▶ **WHAT TO PRODUCE**: The answer is one number: how many lines in the data below hold "SBUF".

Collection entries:

=== Section Start ===

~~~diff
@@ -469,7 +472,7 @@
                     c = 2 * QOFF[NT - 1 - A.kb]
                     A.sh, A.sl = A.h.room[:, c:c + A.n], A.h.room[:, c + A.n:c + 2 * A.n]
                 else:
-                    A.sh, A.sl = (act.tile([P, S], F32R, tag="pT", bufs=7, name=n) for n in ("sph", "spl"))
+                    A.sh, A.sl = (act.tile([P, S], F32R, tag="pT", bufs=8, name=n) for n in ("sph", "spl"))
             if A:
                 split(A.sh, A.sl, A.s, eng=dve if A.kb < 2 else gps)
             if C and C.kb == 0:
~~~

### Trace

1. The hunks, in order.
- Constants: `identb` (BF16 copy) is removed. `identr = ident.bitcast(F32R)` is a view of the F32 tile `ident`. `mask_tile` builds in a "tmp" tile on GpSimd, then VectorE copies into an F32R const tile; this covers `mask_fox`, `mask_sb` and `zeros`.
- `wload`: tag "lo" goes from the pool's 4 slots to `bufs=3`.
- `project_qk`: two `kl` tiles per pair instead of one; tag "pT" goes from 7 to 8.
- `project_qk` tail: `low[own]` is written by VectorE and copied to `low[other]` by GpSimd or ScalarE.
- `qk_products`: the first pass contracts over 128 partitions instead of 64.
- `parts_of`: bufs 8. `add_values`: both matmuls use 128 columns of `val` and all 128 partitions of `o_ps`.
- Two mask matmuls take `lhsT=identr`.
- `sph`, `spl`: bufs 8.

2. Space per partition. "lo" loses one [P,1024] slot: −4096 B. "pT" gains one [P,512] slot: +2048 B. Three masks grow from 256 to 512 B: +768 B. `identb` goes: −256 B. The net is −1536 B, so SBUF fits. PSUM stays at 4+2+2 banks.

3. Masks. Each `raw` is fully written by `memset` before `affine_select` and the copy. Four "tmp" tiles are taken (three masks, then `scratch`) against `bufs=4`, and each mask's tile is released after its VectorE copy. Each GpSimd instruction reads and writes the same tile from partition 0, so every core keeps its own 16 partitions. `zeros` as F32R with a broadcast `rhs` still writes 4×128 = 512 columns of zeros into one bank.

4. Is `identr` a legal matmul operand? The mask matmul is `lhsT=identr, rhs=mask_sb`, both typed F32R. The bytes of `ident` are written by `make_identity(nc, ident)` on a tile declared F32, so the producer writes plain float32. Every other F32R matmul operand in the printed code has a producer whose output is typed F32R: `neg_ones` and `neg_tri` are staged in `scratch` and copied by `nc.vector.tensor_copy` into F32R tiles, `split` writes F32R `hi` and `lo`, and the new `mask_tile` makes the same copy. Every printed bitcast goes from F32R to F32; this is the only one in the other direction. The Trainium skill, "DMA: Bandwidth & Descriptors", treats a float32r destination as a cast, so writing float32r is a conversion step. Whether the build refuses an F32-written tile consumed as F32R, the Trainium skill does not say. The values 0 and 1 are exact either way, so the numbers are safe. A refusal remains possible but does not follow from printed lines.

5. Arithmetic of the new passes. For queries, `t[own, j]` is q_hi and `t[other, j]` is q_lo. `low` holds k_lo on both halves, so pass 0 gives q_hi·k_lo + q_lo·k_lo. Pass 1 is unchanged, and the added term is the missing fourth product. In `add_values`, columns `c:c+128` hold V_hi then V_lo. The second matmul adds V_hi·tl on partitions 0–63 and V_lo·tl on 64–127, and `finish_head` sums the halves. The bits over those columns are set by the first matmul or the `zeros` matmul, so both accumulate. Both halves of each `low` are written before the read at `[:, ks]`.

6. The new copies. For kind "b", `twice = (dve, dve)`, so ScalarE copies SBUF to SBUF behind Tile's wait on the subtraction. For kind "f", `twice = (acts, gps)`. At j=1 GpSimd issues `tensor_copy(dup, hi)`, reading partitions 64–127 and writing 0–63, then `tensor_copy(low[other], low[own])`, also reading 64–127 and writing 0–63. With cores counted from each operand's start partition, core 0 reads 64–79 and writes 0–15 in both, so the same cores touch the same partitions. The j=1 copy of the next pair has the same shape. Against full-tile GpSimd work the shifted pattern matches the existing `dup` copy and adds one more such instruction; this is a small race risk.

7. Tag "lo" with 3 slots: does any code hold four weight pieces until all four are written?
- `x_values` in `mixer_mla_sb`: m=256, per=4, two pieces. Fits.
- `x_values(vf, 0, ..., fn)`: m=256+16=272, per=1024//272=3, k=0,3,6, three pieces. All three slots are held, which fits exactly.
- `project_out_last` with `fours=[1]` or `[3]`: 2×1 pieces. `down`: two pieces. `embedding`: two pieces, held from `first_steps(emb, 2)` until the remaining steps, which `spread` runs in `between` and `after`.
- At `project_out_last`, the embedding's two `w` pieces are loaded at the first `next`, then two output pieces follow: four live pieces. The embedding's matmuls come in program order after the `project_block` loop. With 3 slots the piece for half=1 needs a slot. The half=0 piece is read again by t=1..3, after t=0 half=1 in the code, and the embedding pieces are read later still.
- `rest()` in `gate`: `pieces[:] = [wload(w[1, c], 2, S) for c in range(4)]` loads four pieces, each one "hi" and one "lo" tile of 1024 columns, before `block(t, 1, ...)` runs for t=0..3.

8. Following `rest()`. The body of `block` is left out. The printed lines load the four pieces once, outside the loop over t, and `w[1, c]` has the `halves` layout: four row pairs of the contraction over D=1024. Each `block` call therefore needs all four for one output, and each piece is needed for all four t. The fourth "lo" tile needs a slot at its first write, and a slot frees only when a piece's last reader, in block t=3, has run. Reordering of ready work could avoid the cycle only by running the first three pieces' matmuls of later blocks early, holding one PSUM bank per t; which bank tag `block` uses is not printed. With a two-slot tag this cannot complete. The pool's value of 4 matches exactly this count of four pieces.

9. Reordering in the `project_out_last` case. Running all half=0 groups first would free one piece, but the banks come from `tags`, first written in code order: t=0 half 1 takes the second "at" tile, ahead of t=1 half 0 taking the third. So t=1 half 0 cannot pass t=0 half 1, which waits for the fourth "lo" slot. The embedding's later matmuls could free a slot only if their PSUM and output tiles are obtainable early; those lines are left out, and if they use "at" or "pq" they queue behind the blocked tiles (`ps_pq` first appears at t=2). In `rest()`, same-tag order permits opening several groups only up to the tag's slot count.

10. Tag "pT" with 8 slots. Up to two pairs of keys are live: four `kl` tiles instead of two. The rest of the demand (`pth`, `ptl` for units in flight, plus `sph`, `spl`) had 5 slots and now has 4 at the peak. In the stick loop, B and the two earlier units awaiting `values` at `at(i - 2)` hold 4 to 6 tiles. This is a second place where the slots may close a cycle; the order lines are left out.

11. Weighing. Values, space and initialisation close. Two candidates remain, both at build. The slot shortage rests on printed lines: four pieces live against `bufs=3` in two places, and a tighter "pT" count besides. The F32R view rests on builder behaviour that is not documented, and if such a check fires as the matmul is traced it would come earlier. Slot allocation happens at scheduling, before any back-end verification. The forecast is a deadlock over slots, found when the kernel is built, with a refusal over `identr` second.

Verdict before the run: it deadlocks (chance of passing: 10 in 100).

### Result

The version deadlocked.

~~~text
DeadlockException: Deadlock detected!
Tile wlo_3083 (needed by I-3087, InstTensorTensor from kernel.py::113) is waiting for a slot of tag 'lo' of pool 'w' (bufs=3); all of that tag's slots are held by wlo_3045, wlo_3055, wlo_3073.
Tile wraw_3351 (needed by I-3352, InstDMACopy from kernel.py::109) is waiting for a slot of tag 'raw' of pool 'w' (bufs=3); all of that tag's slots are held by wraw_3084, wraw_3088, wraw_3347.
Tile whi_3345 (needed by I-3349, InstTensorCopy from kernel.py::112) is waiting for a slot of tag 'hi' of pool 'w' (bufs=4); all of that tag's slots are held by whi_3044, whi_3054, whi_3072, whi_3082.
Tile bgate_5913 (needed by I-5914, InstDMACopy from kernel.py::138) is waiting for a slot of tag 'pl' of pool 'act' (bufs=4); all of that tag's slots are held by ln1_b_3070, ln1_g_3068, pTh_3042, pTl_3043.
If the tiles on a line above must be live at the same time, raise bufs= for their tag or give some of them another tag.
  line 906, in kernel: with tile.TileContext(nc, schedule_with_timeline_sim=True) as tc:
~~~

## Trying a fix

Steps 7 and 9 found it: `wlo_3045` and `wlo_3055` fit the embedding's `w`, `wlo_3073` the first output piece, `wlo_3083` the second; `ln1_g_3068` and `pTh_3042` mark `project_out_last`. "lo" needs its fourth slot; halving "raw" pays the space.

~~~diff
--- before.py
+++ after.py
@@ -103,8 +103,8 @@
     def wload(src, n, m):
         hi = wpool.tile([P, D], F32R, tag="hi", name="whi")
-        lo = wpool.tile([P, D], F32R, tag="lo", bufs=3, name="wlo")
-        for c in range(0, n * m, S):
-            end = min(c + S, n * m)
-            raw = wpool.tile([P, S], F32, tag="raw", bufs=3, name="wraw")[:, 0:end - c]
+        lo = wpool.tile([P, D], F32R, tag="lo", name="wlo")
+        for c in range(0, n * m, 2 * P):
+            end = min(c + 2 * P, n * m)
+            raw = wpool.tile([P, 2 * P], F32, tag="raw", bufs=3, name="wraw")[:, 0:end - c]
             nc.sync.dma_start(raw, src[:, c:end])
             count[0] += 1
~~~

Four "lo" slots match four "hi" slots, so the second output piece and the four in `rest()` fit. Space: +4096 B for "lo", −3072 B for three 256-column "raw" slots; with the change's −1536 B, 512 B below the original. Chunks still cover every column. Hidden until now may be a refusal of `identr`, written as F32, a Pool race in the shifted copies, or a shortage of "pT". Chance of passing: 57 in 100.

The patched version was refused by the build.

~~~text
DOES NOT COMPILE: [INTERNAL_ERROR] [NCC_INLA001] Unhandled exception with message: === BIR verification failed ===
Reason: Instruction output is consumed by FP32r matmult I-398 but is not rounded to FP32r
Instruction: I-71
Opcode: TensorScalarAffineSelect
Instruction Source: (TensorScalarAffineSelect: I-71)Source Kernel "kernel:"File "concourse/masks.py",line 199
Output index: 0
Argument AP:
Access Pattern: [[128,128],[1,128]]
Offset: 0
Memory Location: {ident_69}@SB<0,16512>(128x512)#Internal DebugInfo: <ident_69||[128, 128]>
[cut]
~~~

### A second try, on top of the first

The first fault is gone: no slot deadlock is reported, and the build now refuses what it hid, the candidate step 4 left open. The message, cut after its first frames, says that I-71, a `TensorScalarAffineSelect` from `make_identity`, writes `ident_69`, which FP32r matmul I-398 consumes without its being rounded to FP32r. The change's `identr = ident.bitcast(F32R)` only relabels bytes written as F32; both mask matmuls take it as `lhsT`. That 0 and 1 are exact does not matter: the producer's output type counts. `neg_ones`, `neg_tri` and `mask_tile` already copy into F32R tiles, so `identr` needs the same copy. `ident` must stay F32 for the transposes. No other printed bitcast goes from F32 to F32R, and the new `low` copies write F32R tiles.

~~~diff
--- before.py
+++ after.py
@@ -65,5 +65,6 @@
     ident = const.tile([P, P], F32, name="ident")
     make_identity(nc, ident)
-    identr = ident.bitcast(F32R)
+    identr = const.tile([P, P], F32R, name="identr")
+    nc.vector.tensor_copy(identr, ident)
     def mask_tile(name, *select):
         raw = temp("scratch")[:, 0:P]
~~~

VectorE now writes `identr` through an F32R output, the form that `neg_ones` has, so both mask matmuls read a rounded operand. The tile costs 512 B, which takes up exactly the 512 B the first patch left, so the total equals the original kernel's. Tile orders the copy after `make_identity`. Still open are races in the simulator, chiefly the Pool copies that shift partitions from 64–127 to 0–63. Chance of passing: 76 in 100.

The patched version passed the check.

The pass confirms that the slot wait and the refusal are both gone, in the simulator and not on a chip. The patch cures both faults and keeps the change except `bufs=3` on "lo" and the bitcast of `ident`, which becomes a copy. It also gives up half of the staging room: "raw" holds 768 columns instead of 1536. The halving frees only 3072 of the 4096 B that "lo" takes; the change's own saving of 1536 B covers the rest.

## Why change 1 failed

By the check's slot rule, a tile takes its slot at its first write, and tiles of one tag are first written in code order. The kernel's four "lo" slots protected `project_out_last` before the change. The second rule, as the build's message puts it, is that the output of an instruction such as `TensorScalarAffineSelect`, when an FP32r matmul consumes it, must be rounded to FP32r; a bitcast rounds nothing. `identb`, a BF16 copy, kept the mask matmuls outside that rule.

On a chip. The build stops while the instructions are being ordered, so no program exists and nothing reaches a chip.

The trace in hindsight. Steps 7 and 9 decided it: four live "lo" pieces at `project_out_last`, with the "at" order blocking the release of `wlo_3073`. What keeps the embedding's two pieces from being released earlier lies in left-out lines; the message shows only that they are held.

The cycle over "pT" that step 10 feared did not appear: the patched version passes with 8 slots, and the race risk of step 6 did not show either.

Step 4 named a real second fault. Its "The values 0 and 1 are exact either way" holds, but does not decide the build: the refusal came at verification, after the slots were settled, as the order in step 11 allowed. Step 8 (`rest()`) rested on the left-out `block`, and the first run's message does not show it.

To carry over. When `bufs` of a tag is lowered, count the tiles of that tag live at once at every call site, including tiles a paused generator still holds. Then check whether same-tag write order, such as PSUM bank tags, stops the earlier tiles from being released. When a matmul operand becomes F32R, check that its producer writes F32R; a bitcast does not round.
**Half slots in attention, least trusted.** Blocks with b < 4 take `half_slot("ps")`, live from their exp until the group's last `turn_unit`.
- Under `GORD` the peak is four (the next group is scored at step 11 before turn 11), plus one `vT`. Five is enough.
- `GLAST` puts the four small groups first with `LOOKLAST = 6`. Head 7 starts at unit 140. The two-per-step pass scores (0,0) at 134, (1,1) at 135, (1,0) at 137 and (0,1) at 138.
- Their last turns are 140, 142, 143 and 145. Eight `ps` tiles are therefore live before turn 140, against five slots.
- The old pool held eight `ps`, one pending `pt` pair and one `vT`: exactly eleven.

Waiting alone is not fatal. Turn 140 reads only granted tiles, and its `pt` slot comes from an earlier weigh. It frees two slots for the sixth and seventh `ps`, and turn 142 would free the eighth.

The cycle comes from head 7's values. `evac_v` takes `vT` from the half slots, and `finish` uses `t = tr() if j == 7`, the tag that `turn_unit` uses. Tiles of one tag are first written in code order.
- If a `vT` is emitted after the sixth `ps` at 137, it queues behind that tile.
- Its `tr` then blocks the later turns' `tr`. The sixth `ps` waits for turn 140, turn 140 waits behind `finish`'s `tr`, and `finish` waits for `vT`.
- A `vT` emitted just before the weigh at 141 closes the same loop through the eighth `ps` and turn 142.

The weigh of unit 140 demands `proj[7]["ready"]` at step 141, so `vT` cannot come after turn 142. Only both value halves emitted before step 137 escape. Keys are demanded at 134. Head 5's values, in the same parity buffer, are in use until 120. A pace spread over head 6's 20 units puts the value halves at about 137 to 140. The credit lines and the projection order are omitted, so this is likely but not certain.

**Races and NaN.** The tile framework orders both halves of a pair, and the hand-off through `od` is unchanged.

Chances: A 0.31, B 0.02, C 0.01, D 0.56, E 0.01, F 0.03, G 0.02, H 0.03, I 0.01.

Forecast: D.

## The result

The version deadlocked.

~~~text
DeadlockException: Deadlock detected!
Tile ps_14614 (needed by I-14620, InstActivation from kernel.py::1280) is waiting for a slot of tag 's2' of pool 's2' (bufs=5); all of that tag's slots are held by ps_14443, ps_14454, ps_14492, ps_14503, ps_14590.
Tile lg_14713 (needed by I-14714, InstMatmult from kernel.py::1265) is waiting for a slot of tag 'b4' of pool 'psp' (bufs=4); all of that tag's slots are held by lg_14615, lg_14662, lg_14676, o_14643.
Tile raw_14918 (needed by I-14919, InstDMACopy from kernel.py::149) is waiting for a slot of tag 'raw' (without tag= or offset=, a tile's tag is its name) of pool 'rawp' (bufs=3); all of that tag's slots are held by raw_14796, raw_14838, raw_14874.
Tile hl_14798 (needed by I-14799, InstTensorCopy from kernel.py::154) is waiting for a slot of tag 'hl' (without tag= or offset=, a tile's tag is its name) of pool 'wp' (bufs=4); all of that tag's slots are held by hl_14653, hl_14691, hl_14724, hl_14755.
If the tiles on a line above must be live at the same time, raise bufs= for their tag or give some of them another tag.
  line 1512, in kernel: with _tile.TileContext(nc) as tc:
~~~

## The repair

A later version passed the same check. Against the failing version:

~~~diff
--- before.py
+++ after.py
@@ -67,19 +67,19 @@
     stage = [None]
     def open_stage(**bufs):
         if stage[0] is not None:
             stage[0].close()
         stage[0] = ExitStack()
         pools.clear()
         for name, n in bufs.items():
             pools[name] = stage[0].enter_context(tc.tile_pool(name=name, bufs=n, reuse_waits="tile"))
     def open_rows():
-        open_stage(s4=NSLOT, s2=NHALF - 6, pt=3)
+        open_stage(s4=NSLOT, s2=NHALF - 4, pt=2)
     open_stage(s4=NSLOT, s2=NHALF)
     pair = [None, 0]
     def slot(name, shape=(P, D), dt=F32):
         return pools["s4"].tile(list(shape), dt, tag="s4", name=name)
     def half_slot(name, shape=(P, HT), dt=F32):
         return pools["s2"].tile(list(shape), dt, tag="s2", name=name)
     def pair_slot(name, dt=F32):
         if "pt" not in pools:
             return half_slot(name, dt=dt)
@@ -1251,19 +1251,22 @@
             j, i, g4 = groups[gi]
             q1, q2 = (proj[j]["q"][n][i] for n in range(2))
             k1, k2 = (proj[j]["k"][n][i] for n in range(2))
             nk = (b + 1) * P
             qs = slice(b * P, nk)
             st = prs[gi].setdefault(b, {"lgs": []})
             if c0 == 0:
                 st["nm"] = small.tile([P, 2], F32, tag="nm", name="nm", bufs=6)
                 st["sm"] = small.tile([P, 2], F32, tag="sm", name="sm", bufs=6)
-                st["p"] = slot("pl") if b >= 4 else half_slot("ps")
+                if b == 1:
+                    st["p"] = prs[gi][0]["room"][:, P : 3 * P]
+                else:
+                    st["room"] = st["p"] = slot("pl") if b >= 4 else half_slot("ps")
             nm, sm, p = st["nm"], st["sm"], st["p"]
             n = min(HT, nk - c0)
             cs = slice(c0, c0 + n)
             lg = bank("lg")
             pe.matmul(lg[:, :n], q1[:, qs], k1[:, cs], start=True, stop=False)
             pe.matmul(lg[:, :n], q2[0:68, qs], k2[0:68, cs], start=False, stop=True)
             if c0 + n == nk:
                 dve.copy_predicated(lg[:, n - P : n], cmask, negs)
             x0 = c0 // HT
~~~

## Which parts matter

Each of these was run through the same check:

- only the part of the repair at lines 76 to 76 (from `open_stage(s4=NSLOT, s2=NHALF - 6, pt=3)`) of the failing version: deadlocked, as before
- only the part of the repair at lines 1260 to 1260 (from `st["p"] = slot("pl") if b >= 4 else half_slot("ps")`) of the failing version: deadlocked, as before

=== Section End ===

▶ **WRITTEN RESPONSE**: 2